*** Exercise material ***
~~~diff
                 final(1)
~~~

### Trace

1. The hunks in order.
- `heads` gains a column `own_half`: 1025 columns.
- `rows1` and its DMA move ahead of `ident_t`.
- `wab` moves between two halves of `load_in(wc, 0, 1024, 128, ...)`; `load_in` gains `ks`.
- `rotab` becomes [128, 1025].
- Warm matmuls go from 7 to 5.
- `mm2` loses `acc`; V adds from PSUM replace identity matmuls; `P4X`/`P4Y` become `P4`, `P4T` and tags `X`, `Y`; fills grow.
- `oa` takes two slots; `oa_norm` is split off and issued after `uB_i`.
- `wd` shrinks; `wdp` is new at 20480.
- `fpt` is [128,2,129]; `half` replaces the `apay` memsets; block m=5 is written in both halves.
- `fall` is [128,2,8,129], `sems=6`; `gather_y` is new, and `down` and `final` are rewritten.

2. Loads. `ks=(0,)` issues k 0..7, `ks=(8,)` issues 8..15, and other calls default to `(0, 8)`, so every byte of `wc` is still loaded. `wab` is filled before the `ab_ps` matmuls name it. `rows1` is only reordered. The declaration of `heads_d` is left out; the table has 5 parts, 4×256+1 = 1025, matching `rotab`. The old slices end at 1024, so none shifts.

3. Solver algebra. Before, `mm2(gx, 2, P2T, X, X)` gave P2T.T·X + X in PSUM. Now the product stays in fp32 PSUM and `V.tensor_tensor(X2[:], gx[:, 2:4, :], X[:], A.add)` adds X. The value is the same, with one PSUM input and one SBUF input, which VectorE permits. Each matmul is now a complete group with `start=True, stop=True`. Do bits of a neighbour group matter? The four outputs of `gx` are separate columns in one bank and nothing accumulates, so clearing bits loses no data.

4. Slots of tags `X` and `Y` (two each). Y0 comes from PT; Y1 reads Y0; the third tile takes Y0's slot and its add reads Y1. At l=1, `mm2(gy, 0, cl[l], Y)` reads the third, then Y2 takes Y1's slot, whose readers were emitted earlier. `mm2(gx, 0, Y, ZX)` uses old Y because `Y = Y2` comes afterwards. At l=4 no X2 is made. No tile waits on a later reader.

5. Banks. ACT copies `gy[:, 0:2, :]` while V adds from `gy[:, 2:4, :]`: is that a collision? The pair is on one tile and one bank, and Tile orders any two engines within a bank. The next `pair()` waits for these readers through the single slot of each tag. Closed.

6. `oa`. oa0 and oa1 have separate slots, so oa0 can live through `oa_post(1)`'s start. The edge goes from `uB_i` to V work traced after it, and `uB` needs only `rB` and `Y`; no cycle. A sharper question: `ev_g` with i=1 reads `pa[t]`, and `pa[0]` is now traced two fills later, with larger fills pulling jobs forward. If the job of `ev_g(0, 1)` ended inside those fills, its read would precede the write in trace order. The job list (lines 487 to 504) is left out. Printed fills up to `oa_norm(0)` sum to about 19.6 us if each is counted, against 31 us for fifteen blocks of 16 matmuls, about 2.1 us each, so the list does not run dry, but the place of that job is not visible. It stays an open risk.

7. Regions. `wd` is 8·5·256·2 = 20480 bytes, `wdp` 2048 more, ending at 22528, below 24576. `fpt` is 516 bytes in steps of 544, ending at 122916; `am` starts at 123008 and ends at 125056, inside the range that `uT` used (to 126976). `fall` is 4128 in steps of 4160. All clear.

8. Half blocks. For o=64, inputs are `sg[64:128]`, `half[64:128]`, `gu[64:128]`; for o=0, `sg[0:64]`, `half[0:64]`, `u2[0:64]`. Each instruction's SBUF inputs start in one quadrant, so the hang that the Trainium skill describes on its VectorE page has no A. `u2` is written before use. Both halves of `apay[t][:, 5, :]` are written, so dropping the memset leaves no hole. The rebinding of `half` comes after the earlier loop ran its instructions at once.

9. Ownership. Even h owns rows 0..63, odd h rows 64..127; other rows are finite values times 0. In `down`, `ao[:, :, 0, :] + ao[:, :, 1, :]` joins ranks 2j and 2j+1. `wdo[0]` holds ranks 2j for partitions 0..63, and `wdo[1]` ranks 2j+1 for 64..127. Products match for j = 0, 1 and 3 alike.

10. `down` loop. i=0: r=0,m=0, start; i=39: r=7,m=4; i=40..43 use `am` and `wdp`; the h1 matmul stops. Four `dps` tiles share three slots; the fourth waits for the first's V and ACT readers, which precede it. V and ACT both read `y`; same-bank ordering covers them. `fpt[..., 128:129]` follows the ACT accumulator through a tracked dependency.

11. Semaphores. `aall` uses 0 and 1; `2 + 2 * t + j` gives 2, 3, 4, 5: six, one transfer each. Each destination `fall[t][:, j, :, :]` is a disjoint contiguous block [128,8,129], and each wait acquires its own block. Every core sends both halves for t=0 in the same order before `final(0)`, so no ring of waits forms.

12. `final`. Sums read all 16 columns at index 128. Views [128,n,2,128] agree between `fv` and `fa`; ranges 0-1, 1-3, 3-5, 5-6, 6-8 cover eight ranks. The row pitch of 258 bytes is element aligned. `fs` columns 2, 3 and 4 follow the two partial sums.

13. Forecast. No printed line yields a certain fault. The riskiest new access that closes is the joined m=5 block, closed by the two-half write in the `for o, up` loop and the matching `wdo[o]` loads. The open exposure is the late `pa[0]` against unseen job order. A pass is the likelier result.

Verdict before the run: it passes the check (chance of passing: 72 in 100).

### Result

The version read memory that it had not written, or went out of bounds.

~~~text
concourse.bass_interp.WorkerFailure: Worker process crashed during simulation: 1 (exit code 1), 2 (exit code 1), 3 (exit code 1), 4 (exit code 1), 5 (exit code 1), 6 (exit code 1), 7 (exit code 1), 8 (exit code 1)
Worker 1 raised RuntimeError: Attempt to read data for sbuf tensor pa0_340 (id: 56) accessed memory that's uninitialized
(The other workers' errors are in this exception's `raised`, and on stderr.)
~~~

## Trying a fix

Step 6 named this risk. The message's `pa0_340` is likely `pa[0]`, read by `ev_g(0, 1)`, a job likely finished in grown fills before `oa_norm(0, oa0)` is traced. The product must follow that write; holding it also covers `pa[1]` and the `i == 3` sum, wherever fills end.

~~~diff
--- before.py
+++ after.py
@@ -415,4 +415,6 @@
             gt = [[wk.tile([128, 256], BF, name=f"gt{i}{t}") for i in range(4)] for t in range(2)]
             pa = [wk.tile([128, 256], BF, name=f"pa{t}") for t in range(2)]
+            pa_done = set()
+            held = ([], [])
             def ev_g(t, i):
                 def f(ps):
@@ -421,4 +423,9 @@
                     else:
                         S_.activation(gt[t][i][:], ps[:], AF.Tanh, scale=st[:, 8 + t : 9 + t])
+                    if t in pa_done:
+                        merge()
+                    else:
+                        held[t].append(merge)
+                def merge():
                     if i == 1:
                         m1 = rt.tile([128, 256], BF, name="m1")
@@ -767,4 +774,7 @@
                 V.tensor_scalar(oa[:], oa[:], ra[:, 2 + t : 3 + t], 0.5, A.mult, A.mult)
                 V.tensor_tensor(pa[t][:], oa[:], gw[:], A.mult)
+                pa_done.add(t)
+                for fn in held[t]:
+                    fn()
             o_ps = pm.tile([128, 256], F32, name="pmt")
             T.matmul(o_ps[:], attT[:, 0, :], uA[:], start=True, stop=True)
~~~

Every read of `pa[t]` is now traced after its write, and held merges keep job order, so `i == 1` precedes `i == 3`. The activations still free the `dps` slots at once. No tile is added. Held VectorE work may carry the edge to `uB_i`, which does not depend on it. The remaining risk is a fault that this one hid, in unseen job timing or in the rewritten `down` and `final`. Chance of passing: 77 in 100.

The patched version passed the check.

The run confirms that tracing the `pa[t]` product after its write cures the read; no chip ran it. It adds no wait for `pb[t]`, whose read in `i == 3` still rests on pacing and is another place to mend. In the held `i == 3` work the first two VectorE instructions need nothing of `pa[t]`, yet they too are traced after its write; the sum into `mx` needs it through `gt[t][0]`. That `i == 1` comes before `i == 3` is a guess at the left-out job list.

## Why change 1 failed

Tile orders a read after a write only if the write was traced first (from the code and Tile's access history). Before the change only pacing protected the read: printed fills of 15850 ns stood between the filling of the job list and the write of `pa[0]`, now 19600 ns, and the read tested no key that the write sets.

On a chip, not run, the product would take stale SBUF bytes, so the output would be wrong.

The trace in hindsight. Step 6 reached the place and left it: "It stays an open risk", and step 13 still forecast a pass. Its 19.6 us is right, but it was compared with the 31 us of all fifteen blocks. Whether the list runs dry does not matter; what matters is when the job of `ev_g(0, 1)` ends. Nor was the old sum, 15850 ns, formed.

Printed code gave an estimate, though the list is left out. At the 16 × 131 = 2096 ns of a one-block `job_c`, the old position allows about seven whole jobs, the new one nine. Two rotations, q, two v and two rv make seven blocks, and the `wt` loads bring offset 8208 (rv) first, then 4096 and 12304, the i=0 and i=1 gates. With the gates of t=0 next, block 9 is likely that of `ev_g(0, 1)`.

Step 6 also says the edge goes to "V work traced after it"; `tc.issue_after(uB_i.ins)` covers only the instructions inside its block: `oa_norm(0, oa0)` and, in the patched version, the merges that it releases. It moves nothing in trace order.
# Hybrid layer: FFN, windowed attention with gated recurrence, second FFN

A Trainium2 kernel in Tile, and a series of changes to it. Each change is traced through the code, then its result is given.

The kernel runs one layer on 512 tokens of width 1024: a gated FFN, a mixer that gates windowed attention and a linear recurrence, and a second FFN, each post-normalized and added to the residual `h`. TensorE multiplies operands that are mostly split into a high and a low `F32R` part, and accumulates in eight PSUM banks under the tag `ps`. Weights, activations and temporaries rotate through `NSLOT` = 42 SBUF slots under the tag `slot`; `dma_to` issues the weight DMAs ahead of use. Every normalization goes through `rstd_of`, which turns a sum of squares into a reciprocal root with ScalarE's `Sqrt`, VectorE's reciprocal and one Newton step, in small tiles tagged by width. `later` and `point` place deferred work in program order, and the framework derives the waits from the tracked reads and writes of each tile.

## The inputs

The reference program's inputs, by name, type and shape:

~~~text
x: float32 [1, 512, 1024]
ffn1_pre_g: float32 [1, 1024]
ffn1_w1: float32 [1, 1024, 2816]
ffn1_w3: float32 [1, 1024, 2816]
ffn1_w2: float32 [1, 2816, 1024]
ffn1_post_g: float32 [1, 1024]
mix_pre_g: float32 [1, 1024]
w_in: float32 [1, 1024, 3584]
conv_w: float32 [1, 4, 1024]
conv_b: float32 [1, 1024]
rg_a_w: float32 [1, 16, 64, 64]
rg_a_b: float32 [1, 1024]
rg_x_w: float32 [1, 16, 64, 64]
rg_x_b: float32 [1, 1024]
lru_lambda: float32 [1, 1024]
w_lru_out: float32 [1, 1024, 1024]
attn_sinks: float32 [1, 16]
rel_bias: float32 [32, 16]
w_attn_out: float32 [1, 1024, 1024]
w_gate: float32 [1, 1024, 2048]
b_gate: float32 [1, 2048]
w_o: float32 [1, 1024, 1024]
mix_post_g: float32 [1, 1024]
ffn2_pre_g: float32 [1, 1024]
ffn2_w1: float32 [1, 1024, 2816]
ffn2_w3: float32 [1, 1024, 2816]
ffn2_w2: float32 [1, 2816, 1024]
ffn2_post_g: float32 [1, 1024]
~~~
*** End of Exercise material ***
> _Work request_:
Looking at the records above, return exactly the lines from the line with "new at 20480." to the line with "is new, and", both ends included.

> _Written solution_:
- `wd` shrinks; `wdp` is new at 20480.
- `fpt` is [128,2,129]; `half` replaces the `apay` memsets; block m=5 is written in both halves.
- `fall` is [128,2,8,129], `sems=6`; `gather_y` is new, and `down` and `final` are rewritten.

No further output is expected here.